**Your goal:**
From the data below, repeat exactly the lines from the line with "1. The hunks in diff order." to the line with "2. Spill indices.", both included.

**Provided material:**
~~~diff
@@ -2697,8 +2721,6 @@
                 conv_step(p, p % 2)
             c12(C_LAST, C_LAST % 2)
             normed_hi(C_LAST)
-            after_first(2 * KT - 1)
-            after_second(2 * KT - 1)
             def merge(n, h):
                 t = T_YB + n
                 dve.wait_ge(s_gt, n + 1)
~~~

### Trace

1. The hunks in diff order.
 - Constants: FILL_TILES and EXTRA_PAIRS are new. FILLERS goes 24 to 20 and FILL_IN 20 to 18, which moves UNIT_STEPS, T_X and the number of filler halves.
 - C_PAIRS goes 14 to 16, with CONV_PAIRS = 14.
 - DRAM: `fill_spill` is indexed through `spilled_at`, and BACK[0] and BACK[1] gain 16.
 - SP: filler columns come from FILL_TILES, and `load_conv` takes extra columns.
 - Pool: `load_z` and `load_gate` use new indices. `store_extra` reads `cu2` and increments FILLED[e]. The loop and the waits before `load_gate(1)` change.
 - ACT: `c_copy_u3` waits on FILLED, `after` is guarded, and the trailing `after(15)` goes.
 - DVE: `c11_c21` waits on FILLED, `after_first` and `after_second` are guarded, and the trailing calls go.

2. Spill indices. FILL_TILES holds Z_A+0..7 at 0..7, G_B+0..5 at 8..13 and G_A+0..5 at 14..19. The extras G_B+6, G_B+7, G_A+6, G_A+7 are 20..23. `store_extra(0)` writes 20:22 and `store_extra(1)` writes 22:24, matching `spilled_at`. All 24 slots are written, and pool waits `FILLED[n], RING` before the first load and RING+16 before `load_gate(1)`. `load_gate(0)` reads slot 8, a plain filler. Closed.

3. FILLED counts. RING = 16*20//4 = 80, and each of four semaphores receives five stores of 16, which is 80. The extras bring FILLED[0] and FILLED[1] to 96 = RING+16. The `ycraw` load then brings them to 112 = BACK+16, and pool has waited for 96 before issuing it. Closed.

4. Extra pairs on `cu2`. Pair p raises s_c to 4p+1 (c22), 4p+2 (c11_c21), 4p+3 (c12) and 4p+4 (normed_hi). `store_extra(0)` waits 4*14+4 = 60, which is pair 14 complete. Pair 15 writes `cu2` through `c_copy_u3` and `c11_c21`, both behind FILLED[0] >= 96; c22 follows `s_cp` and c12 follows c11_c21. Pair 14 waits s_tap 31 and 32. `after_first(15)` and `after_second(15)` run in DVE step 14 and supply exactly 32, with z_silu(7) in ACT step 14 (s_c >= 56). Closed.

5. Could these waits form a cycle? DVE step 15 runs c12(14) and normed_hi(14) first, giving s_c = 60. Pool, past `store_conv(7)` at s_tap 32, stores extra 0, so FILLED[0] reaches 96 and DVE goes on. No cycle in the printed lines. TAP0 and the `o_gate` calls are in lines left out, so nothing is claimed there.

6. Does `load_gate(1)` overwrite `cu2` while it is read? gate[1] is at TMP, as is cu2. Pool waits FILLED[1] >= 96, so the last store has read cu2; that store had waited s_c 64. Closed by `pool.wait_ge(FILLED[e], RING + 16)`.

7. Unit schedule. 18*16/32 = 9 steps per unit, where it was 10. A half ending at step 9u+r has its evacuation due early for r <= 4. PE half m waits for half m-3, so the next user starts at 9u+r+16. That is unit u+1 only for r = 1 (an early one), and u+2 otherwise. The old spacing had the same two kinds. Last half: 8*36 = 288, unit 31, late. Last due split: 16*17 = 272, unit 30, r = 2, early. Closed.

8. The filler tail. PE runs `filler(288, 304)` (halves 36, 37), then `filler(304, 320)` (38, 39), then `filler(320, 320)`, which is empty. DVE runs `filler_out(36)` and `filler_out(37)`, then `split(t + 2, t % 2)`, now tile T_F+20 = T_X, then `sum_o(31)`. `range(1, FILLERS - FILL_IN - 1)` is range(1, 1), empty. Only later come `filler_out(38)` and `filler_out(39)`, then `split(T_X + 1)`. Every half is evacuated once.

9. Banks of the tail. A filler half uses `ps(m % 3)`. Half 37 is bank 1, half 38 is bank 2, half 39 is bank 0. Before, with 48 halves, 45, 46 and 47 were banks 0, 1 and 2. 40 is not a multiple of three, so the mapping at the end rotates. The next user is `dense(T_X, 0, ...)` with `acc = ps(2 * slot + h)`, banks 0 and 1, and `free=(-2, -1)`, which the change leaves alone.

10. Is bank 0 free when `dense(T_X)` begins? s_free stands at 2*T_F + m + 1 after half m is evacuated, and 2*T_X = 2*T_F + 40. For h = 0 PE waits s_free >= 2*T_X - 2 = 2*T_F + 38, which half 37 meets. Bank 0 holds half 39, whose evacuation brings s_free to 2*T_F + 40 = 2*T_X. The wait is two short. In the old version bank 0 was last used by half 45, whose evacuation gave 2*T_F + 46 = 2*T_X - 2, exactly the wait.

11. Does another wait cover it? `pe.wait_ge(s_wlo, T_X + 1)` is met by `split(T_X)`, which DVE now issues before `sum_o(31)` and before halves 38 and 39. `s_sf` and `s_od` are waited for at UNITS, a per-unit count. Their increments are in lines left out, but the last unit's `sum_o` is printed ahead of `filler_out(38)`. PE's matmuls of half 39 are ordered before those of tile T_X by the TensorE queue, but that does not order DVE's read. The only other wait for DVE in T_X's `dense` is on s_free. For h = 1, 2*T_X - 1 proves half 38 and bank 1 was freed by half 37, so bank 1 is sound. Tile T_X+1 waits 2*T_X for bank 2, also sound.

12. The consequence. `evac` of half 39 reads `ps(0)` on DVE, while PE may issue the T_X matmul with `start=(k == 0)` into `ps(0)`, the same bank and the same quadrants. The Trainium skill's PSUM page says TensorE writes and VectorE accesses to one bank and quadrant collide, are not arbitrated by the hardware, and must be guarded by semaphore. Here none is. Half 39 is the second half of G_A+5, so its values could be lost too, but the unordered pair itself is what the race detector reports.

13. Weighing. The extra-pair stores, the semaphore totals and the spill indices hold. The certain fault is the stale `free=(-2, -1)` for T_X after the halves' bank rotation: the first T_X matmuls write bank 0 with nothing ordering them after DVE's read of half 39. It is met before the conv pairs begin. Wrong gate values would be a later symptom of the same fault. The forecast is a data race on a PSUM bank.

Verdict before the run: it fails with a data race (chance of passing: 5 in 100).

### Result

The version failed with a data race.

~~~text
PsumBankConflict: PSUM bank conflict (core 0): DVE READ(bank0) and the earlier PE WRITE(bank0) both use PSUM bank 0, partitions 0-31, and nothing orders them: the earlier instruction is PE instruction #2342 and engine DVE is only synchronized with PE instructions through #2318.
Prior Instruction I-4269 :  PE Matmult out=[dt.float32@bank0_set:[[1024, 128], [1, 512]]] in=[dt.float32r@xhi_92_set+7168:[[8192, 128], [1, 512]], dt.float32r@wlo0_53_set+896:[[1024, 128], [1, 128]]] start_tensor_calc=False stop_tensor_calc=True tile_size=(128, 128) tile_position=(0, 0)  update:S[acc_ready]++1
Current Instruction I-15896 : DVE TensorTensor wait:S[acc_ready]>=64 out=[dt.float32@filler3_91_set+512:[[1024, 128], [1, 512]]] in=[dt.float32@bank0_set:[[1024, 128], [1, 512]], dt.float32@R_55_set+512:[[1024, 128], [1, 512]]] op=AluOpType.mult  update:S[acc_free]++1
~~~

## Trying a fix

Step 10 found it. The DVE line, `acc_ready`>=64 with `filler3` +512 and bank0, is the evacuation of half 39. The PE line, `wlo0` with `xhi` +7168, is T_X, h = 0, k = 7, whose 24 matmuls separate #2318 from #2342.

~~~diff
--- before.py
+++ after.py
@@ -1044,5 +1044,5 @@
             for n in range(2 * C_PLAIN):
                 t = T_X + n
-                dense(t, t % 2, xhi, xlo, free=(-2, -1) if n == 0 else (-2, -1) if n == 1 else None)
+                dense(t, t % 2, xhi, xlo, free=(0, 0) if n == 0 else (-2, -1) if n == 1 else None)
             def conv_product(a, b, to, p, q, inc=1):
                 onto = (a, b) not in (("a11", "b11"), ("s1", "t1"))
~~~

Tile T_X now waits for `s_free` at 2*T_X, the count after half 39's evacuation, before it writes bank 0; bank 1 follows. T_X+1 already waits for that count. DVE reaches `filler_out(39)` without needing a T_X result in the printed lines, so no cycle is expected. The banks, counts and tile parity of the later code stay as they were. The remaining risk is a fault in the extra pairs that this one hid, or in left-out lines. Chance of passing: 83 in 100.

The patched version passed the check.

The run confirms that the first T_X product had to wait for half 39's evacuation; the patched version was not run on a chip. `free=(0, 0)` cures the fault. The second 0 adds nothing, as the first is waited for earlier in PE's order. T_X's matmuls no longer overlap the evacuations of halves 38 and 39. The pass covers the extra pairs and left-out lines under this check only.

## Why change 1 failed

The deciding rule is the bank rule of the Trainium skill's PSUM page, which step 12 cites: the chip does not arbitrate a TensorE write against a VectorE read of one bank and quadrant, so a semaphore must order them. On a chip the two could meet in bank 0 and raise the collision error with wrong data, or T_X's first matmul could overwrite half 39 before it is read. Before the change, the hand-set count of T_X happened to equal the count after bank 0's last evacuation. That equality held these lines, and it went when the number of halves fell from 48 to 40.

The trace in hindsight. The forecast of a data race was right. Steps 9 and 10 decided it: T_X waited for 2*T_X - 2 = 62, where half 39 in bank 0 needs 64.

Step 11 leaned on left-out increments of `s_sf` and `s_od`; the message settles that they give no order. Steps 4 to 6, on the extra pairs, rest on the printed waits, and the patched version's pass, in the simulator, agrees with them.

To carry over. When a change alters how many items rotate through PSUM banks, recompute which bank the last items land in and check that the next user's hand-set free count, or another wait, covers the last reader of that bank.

**Task response:**
1. The hunks in diff order.
 - Constants: FILL_TILES and EXTRA_PAIRS are new. FILLERS goes 24 to 20 and FILL_IN 20 to 18, which moves UNIT_STEPS, T_X and the number of filler halves.
 - C_PAIRS goes 14 to 16, with CONV_PAIRS = 14.
 - DRAM: `fill_spill` is indexed through `spilled_at`, and BACK[0] and BACK[1] gain 16.
 - SP: filler columns come from FILL_TILES, and `load_conv` takes extra columns.
 - Pool: `load_z` and `load_gate` use new indices. `store_extra` reads `cu2` and increments FILLED[e]. The loop and the waits before `load_gate(1)` change.
 - ACT: `c_copy_u3` waits on FILLED, `after` is guarded, and the trailing `after(15)` goes.
 - DVE: `c11_c21` waits on FILLED, `after_first` and `after_second` are guarded, and the trailing calls go.

2. Spill indices. FILL_TILES holds Z_A+0..7 at 0..7, G_B+0..5 at 8..13 and G_A+0..5 at 14..19. The extras G_B+6, G_B+7, G_A+6, G_A+7 are 20..23. `store_extra(0)` writes 20:22 and `store_extra(1)` writes 22:24, matching `spilled_at`. All 24 slots are written, and pool waits `FILLED[n], RING` before the first load and RING+16 before `load_gate(1)`. `load_gate(0)` reads slot 8, a plain filler. Closed.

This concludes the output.